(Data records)
---*---
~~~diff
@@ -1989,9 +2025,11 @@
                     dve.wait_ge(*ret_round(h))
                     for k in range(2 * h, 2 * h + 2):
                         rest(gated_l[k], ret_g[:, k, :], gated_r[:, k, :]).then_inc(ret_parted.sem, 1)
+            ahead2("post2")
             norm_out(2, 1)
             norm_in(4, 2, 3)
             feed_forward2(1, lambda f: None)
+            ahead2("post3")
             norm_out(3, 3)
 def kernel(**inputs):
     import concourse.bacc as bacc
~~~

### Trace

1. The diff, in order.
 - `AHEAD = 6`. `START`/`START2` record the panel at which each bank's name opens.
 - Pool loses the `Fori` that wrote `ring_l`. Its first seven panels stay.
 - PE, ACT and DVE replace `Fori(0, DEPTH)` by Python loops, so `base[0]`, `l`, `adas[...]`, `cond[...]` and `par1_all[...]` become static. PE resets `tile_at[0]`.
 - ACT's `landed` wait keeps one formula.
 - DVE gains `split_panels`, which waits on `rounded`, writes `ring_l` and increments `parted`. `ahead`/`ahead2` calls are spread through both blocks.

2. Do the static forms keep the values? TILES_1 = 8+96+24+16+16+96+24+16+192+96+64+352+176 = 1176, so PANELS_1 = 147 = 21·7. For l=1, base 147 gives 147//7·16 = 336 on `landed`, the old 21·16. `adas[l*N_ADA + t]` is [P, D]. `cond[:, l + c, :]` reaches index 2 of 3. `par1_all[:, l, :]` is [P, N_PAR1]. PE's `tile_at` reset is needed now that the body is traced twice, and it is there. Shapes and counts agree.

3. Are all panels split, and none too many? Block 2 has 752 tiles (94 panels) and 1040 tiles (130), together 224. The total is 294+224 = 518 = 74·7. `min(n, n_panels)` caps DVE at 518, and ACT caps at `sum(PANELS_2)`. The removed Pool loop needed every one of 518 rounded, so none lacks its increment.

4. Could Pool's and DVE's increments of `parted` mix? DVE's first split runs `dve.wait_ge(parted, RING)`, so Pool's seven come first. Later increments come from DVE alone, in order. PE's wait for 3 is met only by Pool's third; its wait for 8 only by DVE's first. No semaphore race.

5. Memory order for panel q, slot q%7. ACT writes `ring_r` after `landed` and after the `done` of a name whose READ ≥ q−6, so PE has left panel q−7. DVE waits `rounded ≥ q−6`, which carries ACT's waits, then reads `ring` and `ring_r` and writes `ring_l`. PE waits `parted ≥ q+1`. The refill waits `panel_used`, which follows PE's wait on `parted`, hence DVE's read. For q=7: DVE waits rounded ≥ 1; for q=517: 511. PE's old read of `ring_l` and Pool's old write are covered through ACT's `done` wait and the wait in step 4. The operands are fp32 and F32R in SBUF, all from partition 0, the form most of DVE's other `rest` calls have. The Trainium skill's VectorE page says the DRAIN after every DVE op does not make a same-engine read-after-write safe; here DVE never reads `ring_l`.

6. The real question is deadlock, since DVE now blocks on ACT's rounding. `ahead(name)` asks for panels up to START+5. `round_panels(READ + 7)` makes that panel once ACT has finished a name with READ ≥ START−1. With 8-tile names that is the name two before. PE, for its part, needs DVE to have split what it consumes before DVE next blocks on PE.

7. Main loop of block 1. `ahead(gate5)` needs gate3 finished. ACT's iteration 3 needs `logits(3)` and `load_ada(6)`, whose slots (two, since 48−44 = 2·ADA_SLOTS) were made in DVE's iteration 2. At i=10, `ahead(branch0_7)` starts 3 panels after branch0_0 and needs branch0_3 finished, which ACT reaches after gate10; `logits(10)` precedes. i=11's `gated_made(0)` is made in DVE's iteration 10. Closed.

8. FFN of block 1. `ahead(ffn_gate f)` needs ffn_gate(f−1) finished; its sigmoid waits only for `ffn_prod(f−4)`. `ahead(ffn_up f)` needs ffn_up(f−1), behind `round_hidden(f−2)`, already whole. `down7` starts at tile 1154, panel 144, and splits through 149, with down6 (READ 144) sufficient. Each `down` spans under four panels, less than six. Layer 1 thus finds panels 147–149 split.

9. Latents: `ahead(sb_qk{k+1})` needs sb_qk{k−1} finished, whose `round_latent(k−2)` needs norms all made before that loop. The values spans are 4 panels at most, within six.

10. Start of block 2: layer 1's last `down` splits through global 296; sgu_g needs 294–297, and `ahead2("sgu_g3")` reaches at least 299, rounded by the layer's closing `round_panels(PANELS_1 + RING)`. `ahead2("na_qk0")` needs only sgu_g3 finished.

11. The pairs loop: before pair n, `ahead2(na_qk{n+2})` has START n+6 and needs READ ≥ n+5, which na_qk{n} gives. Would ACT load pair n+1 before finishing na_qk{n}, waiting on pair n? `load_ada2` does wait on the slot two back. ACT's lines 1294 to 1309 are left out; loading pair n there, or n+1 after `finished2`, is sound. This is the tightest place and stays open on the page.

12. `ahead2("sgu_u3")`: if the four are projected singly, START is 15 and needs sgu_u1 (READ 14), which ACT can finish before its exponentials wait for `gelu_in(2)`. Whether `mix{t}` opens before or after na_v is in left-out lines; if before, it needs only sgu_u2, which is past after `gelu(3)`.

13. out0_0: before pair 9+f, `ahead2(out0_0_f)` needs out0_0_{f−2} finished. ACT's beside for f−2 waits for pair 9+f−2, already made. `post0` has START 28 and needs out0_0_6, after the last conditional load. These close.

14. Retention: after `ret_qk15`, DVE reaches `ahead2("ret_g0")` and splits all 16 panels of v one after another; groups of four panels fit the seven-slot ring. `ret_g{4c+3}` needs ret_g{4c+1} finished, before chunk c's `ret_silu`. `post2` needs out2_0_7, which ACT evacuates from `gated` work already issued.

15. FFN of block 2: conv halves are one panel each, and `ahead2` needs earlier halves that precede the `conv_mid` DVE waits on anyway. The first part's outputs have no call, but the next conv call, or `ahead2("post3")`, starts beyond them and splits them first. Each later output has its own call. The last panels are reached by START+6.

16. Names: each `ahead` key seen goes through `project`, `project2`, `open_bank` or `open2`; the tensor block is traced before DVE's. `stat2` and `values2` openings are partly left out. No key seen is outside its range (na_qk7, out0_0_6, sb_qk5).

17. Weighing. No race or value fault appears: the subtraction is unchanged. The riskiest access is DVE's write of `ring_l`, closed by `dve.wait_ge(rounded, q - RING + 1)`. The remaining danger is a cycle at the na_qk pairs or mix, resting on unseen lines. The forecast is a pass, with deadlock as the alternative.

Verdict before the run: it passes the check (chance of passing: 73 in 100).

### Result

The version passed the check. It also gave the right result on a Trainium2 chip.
---*---
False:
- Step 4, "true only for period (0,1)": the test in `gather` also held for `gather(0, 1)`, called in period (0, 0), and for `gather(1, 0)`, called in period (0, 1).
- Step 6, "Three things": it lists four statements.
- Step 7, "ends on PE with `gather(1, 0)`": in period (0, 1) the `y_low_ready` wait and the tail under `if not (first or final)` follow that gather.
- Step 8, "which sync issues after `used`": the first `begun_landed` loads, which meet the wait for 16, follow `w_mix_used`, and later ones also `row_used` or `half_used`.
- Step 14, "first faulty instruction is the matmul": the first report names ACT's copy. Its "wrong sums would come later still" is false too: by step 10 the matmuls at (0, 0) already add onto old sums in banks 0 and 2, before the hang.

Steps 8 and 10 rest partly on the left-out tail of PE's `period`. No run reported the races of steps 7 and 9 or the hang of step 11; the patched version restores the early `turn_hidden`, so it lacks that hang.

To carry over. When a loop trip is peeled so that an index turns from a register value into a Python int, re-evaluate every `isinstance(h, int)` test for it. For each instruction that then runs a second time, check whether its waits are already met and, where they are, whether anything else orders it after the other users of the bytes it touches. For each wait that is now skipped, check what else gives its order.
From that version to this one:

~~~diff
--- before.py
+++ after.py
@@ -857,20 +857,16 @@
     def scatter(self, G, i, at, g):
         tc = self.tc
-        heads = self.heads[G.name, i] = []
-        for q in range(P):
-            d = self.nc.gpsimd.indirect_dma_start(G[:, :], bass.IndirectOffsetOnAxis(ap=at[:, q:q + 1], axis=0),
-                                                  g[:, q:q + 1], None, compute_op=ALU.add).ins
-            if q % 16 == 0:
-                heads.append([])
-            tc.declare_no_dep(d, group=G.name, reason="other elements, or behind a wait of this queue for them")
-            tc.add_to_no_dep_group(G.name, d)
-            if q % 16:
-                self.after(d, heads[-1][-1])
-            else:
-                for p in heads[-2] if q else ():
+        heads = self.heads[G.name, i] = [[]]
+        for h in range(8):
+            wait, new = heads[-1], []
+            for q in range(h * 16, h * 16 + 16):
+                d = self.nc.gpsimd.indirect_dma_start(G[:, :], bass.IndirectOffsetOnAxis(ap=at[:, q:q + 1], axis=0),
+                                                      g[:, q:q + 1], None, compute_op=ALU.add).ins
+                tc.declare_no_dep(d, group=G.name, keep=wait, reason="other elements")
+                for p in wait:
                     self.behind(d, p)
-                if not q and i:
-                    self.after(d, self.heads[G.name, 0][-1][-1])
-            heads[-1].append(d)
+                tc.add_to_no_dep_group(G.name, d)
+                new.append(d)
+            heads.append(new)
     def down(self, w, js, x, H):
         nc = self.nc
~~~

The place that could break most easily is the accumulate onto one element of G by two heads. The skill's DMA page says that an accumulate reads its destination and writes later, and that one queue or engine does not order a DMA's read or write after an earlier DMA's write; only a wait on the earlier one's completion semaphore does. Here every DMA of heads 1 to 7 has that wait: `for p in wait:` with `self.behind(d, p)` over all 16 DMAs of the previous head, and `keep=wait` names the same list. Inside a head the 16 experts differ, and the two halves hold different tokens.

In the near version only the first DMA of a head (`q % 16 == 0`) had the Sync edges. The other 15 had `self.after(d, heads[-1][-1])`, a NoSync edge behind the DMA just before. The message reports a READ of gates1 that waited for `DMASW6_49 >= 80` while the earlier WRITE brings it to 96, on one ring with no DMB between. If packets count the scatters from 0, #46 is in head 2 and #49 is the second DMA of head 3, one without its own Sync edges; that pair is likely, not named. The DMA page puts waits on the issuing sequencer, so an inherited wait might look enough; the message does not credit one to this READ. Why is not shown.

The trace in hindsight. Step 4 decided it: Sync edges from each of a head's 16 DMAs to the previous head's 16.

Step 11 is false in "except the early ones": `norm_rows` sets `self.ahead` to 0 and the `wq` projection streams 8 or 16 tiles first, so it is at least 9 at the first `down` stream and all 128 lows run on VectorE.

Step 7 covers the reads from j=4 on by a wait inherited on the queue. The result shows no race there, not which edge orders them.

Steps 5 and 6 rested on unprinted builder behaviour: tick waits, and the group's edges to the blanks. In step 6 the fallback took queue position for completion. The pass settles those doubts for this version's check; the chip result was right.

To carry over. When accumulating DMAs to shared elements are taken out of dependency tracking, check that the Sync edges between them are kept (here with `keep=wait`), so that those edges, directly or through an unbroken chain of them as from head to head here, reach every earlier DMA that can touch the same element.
---*---
Please return all lines from the records that hold the word "have".

-- RESULT --
5. Memory order for panel q, slot q%7. ACT writes `ring_r` after `landed` and after the `done` of a name whose READ ≥ q−6, so PE has left panel q−7. DVE waits `rounded ≥ q−6`, which carries ACT's waits, then reads `ring` and `ring_r` and writes `ring_l`. PE waits `parted ≥ q+1`. The refill waits `panel_used`, which follows PE's wait on `parted`, hence DVE's read. For q=7: DVE waits rounded ≥ 1; for q=517: 511. PE's old read of `ring_l` and Pool's old write are covered through ACT's `done` wait and the wait in step 4. The operands are fp32 and F32R in SBUF, all from partition 0, the form most of DVE's other `rest` calls have. The Trainium skill's VectorE page says the DRAIN after every DVE op does not make a same-engine read-after-write safe; here DVE never reads `ring_l`.
6. The real question is deadlock, since DVE now blocks on ACT's rounding. `ahead(name)` asks for panels up to START+5. `round_panels(READ + 7)` makes that panel once ACT has finished a name with READ ≥ START−1. With 8-tile names that is the name two before. PE, for its part, needs DVE to have split what it consumes before DVE next blocks on PE.
15. FFN of block 2: conv halves are one panel each, and `ahead2` needs earlier halves that precede the `conv_mid` DVE waits on anyway. The first part's outputs have no call, but the next conv call, or `ahead2("post3")`, starts beyond them and splits them first. Each later output has its own call. The last panels are reached by START+6.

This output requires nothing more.